• **Exercise prompt**
Each line below has to be set down again exactly.
---------------
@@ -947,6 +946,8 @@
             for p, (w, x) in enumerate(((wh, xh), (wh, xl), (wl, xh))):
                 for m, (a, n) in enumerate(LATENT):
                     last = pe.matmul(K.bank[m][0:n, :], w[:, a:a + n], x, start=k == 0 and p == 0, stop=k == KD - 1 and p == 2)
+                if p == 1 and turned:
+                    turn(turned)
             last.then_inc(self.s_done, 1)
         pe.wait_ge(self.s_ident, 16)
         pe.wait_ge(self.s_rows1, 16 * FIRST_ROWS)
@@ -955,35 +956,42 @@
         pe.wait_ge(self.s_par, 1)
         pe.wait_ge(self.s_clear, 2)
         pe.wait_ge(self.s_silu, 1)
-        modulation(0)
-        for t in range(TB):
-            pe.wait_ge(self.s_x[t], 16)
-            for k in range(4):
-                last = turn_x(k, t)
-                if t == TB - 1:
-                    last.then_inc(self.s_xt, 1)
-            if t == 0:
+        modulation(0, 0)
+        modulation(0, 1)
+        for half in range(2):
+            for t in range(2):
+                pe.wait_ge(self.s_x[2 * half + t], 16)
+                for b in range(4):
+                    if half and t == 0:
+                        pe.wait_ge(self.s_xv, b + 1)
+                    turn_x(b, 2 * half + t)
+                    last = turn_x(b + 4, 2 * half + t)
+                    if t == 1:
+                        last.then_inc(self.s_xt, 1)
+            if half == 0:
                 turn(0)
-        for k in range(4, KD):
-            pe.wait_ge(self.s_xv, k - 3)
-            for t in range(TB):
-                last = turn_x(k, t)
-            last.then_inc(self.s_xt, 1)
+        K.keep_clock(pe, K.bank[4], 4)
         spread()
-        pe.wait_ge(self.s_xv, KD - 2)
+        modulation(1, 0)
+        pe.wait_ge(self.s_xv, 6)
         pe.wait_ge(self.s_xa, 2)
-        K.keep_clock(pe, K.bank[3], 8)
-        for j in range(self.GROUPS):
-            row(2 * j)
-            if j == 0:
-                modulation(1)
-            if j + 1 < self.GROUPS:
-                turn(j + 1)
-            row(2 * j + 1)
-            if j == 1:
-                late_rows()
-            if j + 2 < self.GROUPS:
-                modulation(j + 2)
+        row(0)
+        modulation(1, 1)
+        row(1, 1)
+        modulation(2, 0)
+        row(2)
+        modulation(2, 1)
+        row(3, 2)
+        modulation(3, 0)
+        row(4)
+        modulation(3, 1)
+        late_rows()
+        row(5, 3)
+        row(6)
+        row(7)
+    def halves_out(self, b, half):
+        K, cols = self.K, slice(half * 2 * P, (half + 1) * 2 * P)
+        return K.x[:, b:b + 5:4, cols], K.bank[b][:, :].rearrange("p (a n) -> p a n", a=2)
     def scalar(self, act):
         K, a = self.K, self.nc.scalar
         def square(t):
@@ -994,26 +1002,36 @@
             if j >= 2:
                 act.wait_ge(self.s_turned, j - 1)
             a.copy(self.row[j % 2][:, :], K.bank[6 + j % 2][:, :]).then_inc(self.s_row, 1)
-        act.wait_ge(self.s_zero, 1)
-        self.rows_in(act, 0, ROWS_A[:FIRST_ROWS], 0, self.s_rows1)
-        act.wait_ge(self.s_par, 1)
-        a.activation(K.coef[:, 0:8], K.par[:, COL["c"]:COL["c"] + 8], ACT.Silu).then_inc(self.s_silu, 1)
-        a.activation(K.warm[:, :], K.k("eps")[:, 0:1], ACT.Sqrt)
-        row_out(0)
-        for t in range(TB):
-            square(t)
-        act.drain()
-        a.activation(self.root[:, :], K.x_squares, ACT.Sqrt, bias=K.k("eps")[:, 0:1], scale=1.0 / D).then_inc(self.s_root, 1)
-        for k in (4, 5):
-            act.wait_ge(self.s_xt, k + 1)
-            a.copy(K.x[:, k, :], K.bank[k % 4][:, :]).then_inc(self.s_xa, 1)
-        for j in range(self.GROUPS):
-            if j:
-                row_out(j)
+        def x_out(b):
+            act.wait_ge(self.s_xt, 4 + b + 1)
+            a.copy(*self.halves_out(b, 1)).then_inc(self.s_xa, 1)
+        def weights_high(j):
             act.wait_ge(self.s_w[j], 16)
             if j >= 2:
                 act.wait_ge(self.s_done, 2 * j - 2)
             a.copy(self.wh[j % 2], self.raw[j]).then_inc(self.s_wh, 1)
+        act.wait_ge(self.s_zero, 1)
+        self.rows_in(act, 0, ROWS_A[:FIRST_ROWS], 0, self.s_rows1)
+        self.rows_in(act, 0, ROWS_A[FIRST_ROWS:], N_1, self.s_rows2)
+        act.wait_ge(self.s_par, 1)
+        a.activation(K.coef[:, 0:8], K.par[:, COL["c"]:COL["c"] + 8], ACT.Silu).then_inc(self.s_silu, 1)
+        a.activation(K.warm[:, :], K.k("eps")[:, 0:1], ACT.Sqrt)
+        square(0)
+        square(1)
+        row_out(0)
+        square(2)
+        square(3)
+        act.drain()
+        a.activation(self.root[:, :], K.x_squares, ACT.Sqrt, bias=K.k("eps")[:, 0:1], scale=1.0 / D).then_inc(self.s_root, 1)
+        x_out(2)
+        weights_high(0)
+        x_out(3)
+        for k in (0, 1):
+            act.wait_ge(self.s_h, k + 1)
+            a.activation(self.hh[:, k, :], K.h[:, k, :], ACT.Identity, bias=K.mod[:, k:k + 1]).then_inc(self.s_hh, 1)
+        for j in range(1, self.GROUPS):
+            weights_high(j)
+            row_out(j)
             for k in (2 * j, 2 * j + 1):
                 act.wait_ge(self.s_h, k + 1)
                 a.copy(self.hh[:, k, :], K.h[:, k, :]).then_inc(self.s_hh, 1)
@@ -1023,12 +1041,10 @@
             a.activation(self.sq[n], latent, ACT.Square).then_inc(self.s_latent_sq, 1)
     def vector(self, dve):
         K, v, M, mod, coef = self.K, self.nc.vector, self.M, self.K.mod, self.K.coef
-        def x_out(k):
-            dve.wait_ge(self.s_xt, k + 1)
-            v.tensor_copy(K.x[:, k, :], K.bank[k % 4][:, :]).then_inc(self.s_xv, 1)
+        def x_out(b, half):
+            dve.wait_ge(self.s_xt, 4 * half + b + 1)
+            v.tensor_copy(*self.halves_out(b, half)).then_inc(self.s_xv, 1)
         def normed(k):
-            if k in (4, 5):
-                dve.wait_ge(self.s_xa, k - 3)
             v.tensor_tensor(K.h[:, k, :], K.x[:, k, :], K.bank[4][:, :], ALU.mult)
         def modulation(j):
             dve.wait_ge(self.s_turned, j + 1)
---------------
• **Output for this task**
@@ -947,6 +946,8 @@
             for p, (w, x) in enumerate(((wh, xh), (wh, xl), (wl, xh))):
                 for m, (a, n) in enumerate(LATENT):
                     last = pe.matmul(K.bank[m][0:n, :], w[:, a:a + n], x, start=k == 0 and p == 0, stop=k == KD - 1 and p == 2)
+                if p == 1 and turned:
+                    turn(turned)
             last.then_inc(self.s_done, 1)
         pe.wait_ge(self.s_ident, 16)
         pe.wait_ge(self.s_rows1, 16 * FIRST_ROWS)
@@ -955,35 +956,42 @@
         pe.wait_ge(self.s_par, 1)
         pe.wait_ge(self.s_clear, 2)
         pe.wait_ge(self.s_silu, 1)
-        modulation(0)
-        for t in range(TB):
-            pe.wait_ge(self.s_x[t], 16)
-            for k in range(4):
-                last = turn_x(k, t)
-                if t == TB - 1:
-                    last.then_inc(self.s_xt, 1)
-            if t == 0:
+        modulation(0, 0)
+        modulation(0, 1)
+        for half in range(2):
+            for t in range(2):
+                pe.wait_ge(self.s_x[2 * half + t], 16)
+                for b in range(4):
+                    if half and t == 0:
+                        pe.wait_ge(self.s_xv, b + 1)
+                    turn_x(b, 2 * half + t)
+                    last = turn_x(b + 4, 2 * half + t)
+                    if t == 1:
+                        last.then_inc(self.s_xt, 1)
+            if half == 0:
                 turn(0)
-        for k in range(4, KD):
-            pe.wait_ge(self.s_xv, k - 3)
-            for t in range(TB):
-                last = turn_x(k, t)
-            last.then_inc(self.s_xt, 1)
+        K.keep_clock(pe, K.bank[4], 4)
         spread()
-        pe.wait_ge(self.s_xv, KD - 2)
+        modulation(1, 0)
+        pe.wait_ge(self.s_xv, 6)
         pe.wait_ge(self.s_xa, 2)
-        K.keep_clock(pe, K.bank[3], 8)
-        for j in range(self.GROUPS):
-            row(2 * j)
-            if j == 0:
-                modulation(1)
-            if j + 1 < self.GROUPS:
-                turn(j + 1)
-            row(2 * j + 1)
-            if j == 1:
-                late_rows()
-            if j + 2 < self.GROUPS:
-                modulation(j + 2)
+        row(0)
+        modulation(1, 1)
+        row(1, 1)
+        modulation(2, 0)
+        row(2)
+        modulation(2, 1)
+        row(3, 2)
+        modulation(3, 0)
+        row(4)
+        modulation(3, 1)
+        late_rows()
+        row(5, 3)
+        row(6)
+        row(7)
+    def halves_out(self, b, half):
+        K, cols = self.K, slice(half * 2 * P, (half + 1) * 2 * P)
+        return K.x[:, b:b + 5:4, cols], K.bank[b][:, :].rearrange("p (a n) -> p a n", a=2)
     def scalar(self, act):
         K, a = self.K, self.nc.scalar
         def square(t):
@@ -994,26 +1002,36 @@
             if j >= 2:
                 act.wait_ge(self.s_turned, j - 1)
             a.copy(self.row[j % 2][:, :], K.bank[6 + j % 2][:, :]).then_inc(self.s_row, 1)
-        act.wait_ge(self.s_zero, 1)
-        self.rows_in(act, 0, ROWS_A[:FIRST_ROWS], 0, self.s_rows1)
-        act.wait_ge(self.s_par, 1)
-        a.activation(K.coef[:, 0:8], K.par[:, COL["c"]:COL["c"] + 8], ACT.Silu).then_inc(self.s_silu, 1)
-        a.activation(K.warm[:, :], K.k("eps")[:, 0:1], ACT.Sqrt)
-        row_out(0)
-        for t in range(TB):
-            square(t)
-        act.drain()
-        a.activation(self.root[:, :], K.x_squares, ACT.Sqrt, bias=K.k("eps")[:, 0:1], scale=1.0 / D).then_inc(self.s_root, 1)
-        for k in (4, 5):
-            act.wait_ge(self.s_xt, k + 1)
-            a.copy(K.x[:, k, :], K.bank[k % 4][:, :]).then_inc(self.s_xa, 1)
-        for j in range(self.GROUPS):
-            if j:
-                row_out(j)
+        def x_out(b):
+            act.wait_ge(self.s_xt, 4 + b + 1)
+            a.copy(*self.halves_out(b, 1)).then_inc(self.s_xa, 1)
+        def weights_high(j):
             act.wait_ge(self.s_w[j], 16)
             if j >= 2:
                 act.wait_ge(self.s_done, 2 * j - 2)
             a.copy(self.wh[j % 2], self.raw[j]).then_inc(self.s_wh, 1)
+        act.wait_ge(self.s_zero, 1)
+        self.rows_in(act, 0, ROWS_A[:FIRST_ROWS], 0, self.s_rows1)
+        self.rows_in(act, 0, ROWS_A[FIRST_ROWS:], N_1, self.s_rows2)
+        act.wait_ge(self.s_par, 1)
+        a.activation(K.coef[:, 0:8], K.par[:, COL["c"]:COL["c"] + 8], ACT.Silu).then_inc(self.s_silu, 1)
+        a.activation(K.warm[:, :], K.k("eps")[:, 0:1], ACT.Sqrt)
+        square(0)
+        square(1)
+        row_out(0)
+        square(2)
+        square(3)
+        act.drain()
+        a.activation(self.root[:, :], K.x_squares, ACT.Sqrt, bias=K.k("eps")[:, 0:1], scale=1.0 / D).then_inc(self.s_root, 1)
+        x_out(2)
+        weights_high(0)
+        x_out(3)
+        for k in (0, 1):
+            act.wait_ge(self.s_h, k + 1)
+            a.activation(self.hh[:, k, :], K.h[:, k, :], ACT.Identity, bias=K.mod[:, k:k + 1]).then_inc(self.s_hh, 1)
+        for j in range(1, self.GROUPS):
+            weights_high(j)
+            row_out(j)
             for k in (2 * j, 2 * j + 1):
                 act.wait_ge(self.s_h, k + 1)
                 a.copy(self.hh[:, k, :], K.h[:, k, :]).then_inc(self.s_hh, 1)
@@ -1023,12 +1041,10 @@
             a.activation(self.sq[n], latent, ACT.Square).then_inc(self.s_latent_sq, 1)
     def vector(self, dve):
         K, v, M, mod, coef = self.K, self.nc.vector, self.M, self.K.mod, self.K.coef
-        def x_out(k):
-            dve.wait_ge(self.s_xt, k + 1)
-            v.tensor_copy(K.x[:, k, :], K.bank[k % 4][:, :]).then_inc(self.s_xv, 1)
+        def x_out(b, half):
+            dve.wait_ge(self.s_xt, 4 * half + b + 1)
+            v.tensor_copy(*self.halves_out(b, half)).then_inc(self.s_xv, 1)
         def normed(k):
-            if k in (4, 5):
-                dve.wait_ge(self.s_xa, k - 3)
             v.tensor_tensor(K.h[:, k, :], K.x[:, k, :], K.bank[4][:, :], ALU.mult)
         def modulation(j):
             dve.wait_ge(self.s_turned, j + 1)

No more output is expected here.